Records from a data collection
_ _ _ _

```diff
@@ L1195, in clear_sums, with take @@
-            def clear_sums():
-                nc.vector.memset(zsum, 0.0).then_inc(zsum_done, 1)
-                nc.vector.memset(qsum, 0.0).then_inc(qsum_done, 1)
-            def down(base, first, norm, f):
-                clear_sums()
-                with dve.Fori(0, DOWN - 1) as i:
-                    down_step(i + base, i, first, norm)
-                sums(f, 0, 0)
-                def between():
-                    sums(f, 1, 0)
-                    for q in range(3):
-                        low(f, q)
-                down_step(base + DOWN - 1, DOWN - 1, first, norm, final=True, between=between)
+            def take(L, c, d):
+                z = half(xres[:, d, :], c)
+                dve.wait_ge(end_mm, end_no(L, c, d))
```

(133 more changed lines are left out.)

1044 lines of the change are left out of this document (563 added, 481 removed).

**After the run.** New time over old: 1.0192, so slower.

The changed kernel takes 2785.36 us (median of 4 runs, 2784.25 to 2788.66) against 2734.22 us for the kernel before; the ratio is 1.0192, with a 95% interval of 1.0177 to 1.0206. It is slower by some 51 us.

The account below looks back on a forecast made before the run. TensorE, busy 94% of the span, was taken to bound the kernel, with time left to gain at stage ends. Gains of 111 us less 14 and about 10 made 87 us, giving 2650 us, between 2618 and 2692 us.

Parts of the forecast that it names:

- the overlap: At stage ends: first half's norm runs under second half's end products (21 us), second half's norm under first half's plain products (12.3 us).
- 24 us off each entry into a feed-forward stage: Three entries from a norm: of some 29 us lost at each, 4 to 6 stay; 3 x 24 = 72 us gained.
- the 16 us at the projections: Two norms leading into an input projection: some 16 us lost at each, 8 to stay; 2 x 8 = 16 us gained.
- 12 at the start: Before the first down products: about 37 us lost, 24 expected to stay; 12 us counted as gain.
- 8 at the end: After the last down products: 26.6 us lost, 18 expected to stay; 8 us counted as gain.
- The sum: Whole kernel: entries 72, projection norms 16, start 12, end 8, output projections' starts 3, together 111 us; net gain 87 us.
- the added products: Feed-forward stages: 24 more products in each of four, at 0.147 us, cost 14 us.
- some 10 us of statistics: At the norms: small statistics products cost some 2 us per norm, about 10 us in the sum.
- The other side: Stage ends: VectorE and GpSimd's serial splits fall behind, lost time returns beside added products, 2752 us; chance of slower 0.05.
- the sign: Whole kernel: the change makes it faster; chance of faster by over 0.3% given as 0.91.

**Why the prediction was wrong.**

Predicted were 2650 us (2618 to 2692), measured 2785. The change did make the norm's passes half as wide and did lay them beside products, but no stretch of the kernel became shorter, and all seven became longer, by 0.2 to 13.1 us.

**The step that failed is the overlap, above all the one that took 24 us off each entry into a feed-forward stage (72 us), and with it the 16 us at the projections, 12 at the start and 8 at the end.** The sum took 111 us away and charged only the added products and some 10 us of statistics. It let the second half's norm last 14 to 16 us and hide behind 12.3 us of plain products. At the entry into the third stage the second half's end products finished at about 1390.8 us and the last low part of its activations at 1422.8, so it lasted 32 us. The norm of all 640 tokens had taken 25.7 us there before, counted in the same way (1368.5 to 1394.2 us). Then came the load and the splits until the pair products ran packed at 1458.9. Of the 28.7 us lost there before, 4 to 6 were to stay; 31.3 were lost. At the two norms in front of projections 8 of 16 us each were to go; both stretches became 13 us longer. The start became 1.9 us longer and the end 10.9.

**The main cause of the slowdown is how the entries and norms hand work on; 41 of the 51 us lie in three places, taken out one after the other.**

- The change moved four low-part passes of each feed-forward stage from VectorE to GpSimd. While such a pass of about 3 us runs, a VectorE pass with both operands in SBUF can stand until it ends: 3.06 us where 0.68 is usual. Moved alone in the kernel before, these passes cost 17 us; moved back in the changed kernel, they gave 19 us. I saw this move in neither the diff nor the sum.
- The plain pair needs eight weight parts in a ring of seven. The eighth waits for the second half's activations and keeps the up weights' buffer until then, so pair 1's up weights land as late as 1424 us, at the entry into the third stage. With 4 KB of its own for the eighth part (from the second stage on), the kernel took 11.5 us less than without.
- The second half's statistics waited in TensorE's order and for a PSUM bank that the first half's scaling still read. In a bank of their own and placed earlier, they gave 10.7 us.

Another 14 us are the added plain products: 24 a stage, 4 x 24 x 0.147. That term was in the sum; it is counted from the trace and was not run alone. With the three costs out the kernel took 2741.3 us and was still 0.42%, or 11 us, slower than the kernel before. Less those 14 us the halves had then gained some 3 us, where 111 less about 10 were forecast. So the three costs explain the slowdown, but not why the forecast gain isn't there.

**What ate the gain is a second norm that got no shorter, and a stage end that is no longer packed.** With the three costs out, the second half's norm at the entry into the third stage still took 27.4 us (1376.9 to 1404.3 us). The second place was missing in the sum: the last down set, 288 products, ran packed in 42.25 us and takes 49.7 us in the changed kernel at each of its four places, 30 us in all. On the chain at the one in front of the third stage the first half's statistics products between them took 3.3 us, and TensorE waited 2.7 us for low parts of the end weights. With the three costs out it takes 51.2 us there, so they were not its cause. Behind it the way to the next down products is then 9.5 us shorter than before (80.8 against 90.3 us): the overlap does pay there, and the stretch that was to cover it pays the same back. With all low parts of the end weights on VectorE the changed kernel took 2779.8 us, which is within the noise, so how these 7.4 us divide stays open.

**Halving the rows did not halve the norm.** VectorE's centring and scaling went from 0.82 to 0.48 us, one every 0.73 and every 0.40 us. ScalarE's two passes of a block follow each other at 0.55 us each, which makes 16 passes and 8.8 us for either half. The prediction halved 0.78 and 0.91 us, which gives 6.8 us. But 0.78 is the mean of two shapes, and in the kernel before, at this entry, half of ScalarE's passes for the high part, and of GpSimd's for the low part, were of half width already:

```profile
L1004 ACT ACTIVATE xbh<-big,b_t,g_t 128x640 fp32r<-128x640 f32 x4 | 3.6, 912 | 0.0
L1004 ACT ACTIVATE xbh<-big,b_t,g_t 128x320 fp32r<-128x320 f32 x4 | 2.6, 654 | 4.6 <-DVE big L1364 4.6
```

_ _ _ _

What to produce
Starting at the line that has "- 12 at the" in the records above, restate word for word every line until the one that has "Predicted were 2650", and include that one as well.

Output
- 12 at the start: Before the first down products: about 37 us lost, 24 expected to stay; 12 us counted as gain.
- 8 at the end: After the last down products: 26.6 us lost, 18 expected to stay; 8 us counted as gain.
- The sum: Whole kernel: entries 72, projection norms 16, start 12, end 8, output projections' starts 3, together 111 us; net gain 87 us.
- the added products: Feed-forward stages: 24 more products in each of four, at 0.147 us, cost 14 us.
- some 10 us of statistics: At the norms: small statistics products cost some 2 us per norm, about 10 us in the sum.
- The other side: Stage ends: VectorE and GpSimd's serial splits fall behind, lost time returns beside added products, 2752 us; chance of slower 0.05.
- the sign: Whole kernel: the change makes it faster; chance of faster by over 0.3% given as 0.91.

**Why the prediction was wrong.**

Predicted were 2650 us (2618 to 2692), measured 2785. The change did make the norm's passes half as wide and did lay them beside products, but no stretch of the kernel became shorter, and all seven became longer, by 0.2 to 13.1 us.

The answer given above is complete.